What is being asked: Pull each line containing "held" out of the data and copy it.

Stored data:
* * * * *
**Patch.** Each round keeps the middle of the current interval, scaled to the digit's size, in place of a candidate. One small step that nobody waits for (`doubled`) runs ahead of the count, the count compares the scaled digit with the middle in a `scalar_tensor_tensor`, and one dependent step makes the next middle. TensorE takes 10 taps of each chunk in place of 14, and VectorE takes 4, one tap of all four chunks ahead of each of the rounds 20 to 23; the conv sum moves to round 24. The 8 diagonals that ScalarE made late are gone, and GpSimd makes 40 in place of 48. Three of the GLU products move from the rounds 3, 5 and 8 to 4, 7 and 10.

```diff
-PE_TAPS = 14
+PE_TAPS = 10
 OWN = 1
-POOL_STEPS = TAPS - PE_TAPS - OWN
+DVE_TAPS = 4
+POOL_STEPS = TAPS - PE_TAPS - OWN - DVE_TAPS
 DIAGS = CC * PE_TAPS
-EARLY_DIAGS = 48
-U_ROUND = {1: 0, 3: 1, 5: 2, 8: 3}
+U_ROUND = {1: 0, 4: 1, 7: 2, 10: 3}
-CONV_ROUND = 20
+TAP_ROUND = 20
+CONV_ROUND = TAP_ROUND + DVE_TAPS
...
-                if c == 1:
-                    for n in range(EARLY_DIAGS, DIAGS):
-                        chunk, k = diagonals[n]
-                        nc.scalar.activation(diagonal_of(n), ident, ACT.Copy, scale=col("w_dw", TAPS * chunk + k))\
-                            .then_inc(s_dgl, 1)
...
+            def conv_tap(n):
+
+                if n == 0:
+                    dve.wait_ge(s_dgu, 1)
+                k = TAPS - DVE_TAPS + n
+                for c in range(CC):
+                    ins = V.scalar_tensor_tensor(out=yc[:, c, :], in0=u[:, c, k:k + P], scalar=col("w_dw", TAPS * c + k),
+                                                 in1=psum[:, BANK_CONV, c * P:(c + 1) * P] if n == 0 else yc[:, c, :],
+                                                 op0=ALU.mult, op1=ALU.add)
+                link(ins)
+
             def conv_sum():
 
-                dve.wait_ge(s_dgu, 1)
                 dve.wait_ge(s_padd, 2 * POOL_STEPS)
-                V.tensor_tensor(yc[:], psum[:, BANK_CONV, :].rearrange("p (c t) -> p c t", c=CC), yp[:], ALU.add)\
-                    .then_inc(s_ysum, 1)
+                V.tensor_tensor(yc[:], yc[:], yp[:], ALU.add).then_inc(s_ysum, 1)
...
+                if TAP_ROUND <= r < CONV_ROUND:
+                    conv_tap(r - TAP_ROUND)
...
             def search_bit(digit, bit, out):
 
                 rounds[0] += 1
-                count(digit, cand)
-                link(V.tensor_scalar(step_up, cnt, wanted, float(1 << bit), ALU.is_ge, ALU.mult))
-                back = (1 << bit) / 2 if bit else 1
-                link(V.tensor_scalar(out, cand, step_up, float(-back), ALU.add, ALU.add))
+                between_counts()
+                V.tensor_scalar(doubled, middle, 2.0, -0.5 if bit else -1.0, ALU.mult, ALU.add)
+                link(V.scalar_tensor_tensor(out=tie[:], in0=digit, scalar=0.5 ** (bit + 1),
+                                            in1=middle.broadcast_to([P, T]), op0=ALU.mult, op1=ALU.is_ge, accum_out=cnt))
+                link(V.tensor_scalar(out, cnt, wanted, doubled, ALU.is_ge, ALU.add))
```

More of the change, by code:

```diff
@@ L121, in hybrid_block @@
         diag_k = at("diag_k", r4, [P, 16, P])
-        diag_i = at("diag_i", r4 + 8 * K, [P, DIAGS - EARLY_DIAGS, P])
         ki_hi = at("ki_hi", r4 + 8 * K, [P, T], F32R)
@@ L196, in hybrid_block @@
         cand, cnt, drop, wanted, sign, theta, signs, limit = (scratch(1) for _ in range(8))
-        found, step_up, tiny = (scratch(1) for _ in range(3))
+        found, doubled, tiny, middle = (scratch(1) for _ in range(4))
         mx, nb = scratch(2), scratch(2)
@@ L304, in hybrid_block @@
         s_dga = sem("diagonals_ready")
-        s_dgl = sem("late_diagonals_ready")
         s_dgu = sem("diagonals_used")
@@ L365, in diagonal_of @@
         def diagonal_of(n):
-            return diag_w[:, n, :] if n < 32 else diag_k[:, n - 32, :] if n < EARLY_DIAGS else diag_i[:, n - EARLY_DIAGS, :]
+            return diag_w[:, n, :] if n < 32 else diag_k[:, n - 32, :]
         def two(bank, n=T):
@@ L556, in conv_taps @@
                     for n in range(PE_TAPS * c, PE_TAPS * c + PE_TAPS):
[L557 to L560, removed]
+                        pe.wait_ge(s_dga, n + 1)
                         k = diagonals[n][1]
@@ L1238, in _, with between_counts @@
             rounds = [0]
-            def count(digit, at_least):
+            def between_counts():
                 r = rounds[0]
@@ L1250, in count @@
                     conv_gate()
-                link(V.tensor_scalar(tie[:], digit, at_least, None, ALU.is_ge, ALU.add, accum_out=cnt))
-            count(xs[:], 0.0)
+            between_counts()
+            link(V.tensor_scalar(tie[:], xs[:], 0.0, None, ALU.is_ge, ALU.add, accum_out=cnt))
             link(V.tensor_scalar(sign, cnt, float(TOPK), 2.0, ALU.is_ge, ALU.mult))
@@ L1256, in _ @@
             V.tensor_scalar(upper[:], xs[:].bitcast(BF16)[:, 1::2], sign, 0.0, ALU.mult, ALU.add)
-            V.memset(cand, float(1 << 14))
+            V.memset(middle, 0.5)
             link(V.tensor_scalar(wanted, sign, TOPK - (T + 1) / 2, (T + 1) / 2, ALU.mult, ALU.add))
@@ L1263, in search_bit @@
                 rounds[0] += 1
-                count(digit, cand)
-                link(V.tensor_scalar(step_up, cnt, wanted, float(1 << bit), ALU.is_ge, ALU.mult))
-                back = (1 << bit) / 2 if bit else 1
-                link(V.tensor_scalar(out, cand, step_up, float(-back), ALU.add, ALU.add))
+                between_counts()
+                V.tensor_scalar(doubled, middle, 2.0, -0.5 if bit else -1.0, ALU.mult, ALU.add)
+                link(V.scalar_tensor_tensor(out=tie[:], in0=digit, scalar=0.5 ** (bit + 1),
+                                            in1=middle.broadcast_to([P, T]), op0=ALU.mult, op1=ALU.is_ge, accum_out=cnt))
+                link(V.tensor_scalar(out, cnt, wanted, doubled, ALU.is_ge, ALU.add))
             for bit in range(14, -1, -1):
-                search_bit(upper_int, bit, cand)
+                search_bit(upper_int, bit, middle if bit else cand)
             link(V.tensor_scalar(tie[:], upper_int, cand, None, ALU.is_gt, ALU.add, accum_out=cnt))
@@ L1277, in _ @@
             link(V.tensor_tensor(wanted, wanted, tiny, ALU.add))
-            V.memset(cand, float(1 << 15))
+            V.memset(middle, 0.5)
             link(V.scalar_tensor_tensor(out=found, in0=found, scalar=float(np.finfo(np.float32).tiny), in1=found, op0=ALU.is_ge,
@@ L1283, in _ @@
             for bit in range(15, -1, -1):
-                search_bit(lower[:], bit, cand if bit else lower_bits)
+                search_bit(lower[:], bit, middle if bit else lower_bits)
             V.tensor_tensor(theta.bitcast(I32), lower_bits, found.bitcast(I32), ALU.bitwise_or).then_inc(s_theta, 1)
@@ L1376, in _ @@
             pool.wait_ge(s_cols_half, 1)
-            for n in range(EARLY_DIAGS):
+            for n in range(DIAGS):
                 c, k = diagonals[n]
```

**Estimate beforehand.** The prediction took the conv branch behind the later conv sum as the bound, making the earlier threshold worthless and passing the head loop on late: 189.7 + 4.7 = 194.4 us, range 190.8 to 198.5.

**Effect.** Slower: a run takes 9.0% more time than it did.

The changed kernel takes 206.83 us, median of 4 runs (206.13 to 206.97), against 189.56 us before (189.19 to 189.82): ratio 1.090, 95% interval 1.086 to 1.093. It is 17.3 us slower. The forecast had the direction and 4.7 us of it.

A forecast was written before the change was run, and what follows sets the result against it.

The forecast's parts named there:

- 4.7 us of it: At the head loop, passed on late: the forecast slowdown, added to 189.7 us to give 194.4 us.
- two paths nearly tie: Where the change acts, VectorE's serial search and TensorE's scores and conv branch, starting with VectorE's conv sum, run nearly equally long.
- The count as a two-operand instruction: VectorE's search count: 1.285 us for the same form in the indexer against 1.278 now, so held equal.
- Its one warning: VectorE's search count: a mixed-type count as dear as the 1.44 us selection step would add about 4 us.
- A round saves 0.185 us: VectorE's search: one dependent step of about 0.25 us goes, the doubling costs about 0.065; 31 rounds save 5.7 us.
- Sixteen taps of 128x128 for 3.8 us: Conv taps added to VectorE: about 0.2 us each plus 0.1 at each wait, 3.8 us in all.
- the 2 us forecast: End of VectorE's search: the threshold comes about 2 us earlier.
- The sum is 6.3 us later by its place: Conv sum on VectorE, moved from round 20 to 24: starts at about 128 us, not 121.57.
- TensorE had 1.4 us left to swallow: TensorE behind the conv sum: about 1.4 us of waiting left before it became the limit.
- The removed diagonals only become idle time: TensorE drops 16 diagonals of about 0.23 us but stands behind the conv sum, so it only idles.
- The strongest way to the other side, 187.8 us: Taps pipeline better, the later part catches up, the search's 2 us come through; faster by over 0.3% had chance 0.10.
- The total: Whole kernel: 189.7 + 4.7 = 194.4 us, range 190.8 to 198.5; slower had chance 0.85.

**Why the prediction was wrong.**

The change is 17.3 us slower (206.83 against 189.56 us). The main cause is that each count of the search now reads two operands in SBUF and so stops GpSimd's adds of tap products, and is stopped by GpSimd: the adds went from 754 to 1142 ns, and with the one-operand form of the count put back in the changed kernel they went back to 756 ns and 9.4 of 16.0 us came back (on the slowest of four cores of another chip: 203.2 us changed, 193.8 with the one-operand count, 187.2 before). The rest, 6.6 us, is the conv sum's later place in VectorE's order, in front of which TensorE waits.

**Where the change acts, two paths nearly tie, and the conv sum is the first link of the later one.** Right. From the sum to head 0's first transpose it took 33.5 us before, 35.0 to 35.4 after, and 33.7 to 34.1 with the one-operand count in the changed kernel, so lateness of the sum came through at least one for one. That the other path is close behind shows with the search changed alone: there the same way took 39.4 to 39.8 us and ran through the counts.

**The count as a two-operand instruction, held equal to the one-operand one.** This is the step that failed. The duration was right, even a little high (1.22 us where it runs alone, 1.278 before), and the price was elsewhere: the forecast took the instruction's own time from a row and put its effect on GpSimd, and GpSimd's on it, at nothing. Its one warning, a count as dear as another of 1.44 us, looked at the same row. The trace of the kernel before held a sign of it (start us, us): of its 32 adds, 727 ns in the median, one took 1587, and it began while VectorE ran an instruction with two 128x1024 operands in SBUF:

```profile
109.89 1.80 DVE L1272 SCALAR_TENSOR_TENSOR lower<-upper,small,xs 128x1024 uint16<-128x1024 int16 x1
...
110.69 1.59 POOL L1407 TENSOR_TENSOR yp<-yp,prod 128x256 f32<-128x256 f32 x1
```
* * * * *
Answer area:
- The count as a two-operand instruction: VectorE's search count: 1.285 us for the same form in the indexer against 1.278 now, so held equal.
**The count as a two-operand instruction, held equal to the one-operand one.** This is the step that failed. The duration was right, even a little high (1.22 us where it runs alone, 1.278 before), and the price was elsewhere: the forecast took the instruction's own time from a row and put its effect on GpSimd, and GpSimd's on it, at nothing. Its one warning, a count as dear as another of 1.44 us, looked at the same row. The trace of the kernel before held a sign of it (start us, us): of its 32 adds, 727 ns in the median, one took 1587, and it began while VectorE ran an instruction with two 128x1024 operands in SBUF:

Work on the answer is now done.